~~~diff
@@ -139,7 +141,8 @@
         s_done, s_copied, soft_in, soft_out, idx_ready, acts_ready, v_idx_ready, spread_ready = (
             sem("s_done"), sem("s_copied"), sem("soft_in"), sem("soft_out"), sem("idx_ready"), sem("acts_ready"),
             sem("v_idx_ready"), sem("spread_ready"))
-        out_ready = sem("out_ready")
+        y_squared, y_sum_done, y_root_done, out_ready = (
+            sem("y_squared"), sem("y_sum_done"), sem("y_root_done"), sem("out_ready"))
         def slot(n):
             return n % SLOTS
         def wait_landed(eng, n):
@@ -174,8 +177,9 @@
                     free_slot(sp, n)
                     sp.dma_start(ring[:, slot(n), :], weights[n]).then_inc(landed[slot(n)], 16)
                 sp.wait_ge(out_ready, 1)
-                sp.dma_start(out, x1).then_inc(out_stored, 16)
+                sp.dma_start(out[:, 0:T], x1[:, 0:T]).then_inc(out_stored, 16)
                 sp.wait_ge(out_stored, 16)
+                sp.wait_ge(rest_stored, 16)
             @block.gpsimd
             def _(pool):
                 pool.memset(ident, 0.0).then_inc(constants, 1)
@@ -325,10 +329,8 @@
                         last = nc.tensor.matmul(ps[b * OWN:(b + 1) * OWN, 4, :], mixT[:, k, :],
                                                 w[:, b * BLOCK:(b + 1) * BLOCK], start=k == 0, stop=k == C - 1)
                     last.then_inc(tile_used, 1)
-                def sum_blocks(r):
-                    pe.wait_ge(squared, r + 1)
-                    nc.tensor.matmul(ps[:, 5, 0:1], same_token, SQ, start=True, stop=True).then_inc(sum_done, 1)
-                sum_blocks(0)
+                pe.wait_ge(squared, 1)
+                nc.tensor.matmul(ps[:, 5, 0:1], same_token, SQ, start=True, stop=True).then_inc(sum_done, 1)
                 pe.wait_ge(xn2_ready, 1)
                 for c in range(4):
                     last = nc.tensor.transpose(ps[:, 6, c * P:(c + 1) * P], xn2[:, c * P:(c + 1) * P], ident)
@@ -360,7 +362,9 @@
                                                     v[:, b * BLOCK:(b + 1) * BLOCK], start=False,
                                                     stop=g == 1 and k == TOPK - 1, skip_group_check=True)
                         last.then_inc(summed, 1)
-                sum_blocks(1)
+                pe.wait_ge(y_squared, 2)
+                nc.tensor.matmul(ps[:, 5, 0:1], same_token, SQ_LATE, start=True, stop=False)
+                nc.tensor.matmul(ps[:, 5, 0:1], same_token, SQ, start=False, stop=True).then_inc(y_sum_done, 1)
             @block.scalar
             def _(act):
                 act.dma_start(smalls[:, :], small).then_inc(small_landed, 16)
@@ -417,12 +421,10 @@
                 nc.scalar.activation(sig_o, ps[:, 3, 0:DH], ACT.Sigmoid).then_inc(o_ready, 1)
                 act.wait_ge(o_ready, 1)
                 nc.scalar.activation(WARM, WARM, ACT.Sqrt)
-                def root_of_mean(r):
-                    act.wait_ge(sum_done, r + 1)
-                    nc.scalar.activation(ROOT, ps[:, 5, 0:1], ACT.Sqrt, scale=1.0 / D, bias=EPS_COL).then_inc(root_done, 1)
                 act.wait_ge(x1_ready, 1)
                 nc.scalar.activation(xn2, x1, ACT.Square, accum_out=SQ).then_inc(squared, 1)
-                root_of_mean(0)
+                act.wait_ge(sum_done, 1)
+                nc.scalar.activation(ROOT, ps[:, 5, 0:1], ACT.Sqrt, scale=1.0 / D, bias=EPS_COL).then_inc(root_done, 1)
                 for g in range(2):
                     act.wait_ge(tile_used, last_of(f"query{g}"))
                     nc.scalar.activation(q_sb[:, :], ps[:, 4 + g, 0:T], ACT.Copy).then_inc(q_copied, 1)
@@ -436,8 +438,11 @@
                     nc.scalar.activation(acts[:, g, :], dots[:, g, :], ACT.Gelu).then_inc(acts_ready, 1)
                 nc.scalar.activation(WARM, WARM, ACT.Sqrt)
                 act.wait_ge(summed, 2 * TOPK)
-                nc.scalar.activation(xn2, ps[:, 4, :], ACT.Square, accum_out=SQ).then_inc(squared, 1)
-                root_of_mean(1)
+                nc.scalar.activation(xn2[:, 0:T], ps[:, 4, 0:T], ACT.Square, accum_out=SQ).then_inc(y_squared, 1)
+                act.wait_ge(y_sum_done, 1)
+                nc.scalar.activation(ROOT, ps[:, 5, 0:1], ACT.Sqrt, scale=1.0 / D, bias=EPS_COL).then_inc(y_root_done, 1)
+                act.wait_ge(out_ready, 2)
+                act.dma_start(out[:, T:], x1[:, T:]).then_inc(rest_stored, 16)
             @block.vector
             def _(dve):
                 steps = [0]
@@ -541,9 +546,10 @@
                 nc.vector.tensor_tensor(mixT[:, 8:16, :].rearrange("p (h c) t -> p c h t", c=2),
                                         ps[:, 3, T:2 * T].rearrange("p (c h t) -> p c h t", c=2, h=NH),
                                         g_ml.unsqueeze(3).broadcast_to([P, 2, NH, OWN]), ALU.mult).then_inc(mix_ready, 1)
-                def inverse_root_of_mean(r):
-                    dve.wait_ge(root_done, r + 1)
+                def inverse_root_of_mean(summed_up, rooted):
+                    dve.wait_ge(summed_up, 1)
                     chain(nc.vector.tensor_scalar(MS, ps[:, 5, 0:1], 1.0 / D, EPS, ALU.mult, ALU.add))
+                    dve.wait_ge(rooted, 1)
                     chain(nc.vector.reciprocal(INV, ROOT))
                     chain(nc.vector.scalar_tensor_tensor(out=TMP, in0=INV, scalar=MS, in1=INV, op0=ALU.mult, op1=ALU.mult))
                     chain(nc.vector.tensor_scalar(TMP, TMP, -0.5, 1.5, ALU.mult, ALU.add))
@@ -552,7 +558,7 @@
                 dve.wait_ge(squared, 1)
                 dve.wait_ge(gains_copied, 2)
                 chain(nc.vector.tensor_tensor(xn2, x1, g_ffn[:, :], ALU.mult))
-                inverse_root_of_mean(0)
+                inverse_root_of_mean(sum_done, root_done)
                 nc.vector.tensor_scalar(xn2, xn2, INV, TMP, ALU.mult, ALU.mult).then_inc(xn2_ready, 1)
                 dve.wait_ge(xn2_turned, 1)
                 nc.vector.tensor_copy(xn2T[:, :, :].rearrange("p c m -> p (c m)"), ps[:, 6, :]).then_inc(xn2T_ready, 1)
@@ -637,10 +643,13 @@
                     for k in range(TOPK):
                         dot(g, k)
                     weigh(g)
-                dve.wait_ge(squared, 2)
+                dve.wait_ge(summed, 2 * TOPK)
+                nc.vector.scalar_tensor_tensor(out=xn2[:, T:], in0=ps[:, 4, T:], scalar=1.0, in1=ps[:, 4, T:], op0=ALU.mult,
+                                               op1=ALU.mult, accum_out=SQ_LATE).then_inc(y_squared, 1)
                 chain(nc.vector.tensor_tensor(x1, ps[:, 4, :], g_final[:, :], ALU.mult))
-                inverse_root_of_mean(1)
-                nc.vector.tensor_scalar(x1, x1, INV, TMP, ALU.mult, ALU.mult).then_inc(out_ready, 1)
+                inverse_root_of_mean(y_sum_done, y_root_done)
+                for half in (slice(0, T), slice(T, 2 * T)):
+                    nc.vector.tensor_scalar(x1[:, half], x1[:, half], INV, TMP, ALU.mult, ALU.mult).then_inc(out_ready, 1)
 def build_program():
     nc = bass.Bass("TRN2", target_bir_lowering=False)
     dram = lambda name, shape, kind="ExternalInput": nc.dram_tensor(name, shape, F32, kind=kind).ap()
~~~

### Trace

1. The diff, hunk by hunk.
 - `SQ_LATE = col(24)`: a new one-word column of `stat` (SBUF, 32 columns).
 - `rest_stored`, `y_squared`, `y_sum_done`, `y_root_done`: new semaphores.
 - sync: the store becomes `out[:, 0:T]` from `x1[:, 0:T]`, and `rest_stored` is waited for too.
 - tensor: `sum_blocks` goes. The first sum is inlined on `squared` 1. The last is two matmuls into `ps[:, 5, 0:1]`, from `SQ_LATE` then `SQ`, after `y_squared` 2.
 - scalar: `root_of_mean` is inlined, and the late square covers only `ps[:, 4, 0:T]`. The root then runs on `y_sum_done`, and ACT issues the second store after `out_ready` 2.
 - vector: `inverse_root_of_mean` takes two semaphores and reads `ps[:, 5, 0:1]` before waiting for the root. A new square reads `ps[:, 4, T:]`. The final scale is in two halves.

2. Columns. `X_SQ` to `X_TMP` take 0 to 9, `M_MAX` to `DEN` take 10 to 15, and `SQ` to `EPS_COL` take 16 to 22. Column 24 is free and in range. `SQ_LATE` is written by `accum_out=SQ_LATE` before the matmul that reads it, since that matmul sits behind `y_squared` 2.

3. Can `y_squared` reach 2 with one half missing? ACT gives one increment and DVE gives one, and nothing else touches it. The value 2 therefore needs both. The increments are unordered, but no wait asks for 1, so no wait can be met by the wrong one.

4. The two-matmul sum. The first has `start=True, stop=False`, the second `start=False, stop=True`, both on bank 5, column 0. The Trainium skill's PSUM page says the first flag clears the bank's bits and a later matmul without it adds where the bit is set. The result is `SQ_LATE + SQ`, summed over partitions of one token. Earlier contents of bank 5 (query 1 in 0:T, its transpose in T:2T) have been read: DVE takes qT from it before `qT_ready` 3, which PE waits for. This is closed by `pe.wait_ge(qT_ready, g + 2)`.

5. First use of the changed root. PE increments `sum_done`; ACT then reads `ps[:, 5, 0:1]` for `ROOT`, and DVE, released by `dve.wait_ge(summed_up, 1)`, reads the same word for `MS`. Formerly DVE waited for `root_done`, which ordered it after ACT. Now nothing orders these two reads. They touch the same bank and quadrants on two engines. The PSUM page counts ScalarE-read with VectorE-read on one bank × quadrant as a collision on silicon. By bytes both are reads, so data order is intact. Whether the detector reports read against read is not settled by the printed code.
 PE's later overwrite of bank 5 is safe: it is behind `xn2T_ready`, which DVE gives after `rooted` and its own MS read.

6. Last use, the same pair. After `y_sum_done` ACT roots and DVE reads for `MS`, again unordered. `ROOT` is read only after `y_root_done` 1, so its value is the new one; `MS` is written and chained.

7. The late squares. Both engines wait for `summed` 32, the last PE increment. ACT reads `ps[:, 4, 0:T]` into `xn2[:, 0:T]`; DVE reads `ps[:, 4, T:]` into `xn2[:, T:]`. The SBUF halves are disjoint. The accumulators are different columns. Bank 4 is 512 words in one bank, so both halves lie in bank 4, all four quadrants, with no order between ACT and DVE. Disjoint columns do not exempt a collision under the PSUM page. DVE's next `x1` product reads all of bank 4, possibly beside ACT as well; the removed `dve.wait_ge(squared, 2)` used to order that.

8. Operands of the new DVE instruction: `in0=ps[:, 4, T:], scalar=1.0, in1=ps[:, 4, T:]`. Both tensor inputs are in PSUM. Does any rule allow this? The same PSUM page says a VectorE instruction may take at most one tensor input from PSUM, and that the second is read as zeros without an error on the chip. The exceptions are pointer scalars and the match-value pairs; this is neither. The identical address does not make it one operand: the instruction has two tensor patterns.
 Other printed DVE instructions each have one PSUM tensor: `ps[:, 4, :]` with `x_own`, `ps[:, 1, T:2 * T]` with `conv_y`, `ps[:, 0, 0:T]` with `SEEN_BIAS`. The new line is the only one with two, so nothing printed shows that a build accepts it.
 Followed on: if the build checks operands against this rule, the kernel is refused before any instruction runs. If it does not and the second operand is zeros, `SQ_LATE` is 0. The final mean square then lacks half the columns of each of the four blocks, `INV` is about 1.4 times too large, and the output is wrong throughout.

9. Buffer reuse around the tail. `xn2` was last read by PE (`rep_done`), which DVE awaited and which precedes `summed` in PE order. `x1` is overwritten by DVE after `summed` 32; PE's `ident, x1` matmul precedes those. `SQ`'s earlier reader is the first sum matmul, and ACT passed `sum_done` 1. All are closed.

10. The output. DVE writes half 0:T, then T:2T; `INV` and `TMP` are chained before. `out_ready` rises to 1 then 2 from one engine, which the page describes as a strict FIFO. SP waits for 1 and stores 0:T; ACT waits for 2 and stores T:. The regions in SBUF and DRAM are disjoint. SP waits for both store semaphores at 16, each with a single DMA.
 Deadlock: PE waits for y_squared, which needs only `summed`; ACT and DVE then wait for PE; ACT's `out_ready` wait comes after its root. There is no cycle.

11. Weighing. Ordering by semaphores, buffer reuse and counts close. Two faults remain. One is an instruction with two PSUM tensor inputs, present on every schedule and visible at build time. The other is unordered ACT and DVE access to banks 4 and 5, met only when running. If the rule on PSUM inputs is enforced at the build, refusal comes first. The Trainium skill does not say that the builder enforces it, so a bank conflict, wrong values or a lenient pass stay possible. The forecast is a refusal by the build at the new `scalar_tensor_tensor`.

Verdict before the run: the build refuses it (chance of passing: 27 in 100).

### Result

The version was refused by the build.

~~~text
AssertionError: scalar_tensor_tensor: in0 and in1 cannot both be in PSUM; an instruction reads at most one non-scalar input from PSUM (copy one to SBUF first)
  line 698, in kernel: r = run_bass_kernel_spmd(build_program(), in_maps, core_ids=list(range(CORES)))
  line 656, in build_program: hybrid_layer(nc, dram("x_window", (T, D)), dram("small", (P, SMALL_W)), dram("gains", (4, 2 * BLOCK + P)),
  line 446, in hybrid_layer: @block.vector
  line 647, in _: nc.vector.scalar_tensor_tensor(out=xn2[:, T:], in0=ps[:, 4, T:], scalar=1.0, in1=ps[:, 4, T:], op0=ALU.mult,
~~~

To do: Using the entries above, find all lines with "zeros". Copy them.

Result of the task:
8. Operands of the new DVE instruction: `in0=ps[:, 4, T:], scalar=1.0, in1=ps[:, 4, T:]`. Both tensor inputs are in PSUM. Does any rule allow this? The same PSUM page says a VectorE instruction may take at most one tensor input from PSUM, and that the second is read as zeros without an error on the chip. The exceptions are pointer scalars and the match-value pairs; this is neither. The identical address does not make it one operand: the instruction has two tensor patterns.
 Followed on: if the build checks operands against this rule, the kernel is refused before any instruction runs. If it does not and the second operand is zeros, `SQ_LATE` is 0. The final mean square then lacks half the columns of each of the four blocks, `INV` is about 1.4 times too large, and the output is wrong throughout.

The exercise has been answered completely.